RECORDS SHOWN Block Start

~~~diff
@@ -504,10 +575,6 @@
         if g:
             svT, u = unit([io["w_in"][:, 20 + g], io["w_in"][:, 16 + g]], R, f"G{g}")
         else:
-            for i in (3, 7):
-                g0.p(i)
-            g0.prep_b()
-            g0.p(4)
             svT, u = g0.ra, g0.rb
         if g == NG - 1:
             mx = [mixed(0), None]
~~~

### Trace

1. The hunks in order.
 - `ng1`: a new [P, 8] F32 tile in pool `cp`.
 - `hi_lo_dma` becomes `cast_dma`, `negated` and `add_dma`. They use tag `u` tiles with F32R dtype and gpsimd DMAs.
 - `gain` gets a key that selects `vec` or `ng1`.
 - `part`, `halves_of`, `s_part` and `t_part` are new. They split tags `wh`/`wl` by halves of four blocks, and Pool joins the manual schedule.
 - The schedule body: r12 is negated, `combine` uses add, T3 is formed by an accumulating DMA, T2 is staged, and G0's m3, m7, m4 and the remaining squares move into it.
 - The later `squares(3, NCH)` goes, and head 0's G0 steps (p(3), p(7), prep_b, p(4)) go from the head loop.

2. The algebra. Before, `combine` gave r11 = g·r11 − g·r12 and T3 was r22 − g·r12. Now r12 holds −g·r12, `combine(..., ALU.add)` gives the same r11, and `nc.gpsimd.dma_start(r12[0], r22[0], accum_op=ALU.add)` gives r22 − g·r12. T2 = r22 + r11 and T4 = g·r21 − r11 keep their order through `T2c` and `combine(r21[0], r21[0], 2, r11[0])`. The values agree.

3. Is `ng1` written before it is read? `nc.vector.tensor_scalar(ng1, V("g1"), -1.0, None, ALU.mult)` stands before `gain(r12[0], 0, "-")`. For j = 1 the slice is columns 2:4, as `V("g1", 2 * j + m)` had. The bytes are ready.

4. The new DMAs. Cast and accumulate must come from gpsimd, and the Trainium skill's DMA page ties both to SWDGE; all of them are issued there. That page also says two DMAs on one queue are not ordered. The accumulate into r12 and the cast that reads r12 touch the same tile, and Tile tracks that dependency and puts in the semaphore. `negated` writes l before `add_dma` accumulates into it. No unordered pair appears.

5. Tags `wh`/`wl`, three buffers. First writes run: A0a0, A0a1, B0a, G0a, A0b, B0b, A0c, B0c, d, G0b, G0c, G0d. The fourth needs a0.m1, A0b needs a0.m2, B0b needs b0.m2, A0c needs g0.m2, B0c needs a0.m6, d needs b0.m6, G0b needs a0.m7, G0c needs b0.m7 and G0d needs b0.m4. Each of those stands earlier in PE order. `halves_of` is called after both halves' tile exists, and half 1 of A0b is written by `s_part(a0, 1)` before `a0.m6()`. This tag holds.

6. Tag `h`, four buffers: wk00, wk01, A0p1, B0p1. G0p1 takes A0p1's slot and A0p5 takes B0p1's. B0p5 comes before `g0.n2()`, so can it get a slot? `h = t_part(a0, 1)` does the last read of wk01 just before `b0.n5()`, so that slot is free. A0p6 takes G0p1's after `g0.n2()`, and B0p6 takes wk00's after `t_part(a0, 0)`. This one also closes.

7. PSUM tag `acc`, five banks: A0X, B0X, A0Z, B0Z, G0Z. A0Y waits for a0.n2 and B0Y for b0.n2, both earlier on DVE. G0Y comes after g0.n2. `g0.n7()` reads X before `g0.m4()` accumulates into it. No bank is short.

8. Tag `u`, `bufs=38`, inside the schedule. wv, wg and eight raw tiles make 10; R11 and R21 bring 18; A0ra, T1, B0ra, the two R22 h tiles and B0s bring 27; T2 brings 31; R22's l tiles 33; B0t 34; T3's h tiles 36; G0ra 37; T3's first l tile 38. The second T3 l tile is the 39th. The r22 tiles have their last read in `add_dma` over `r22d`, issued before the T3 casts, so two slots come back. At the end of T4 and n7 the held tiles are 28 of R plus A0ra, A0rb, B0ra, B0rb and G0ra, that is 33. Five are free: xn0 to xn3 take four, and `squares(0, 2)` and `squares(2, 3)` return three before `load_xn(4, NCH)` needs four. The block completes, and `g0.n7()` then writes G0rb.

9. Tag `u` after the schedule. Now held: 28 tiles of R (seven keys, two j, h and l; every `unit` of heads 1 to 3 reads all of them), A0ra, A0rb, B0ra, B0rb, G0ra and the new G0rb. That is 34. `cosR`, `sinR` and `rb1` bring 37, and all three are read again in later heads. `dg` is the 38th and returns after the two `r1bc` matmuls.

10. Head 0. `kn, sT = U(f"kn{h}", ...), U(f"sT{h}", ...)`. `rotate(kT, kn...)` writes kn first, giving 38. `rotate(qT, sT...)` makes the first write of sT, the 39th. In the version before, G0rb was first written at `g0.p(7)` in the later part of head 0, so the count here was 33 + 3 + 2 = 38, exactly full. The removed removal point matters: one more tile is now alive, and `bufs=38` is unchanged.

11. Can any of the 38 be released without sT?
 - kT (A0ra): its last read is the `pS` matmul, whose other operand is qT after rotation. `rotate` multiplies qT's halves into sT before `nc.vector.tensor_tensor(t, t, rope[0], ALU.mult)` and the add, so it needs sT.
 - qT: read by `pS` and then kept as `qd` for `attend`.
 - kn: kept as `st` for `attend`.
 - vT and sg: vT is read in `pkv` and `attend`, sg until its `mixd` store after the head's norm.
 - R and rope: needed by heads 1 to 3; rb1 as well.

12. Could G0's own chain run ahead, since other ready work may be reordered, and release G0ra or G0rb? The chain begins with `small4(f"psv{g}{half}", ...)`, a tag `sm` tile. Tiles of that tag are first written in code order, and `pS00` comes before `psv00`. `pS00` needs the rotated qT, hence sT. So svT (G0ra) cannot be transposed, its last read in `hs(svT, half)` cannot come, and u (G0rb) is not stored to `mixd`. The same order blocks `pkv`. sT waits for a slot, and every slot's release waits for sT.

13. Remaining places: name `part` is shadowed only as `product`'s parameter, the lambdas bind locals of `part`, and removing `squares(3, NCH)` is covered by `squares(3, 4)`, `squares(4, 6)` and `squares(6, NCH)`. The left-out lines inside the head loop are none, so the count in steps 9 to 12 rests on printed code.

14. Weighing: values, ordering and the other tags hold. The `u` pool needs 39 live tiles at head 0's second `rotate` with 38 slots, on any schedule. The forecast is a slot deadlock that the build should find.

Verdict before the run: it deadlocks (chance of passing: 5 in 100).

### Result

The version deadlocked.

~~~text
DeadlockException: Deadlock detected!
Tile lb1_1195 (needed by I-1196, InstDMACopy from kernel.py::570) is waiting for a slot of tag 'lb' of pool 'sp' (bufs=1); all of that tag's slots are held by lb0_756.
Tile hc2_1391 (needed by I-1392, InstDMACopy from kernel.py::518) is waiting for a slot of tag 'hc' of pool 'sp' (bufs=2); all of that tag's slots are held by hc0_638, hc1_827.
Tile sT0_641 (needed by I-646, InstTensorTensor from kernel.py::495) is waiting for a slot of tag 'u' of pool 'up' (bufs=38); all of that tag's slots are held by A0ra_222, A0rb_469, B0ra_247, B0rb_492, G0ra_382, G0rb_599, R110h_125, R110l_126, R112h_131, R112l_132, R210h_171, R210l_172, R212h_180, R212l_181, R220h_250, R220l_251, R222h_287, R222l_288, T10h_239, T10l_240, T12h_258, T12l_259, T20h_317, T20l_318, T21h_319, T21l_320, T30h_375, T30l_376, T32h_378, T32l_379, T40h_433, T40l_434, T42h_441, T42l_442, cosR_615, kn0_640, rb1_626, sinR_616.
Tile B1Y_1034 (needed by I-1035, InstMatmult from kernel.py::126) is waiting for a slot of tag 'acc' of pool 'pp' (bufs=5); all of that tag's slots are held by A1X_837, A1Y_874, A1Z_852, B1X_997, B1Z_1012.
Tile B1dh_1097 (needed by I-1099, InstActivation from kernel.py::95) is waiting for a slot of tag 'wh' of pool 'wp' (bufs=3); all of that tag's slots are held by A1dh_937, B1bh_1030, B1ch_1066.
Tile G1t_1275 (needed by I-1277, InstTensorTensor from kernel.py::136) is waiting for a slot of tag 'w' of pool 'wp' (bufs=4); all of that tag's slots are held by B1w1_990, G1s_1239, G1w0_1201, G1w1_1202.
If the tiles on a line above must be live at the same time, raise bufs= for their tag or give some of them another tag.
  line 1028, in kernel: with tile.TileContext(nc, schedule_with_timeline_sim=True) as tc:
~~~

RECORDS SHOWN Block End

#### [WHAT IS NEEDED]
When you reach the line with "and gpsimd DMAs." in the records above, start writing out lines exactly, and stop once the line with "the manual schedule." has been written; include nothing else.

#### [RESULT BELOW]
 - `hi_lo_dma` becomes `cast_dma`, `negated` and `add_dma`. They use tag `u` tiles with F32R dtype and gpsimd DMAs.
 - `gain` gets a key that selects `vec` or `ng1`.
 - `part`, `halves_of`, `s_part` and `t_part` are new. They split tags `wh`/`wl` by halves of four blocks, and Pool joins the manual schedule.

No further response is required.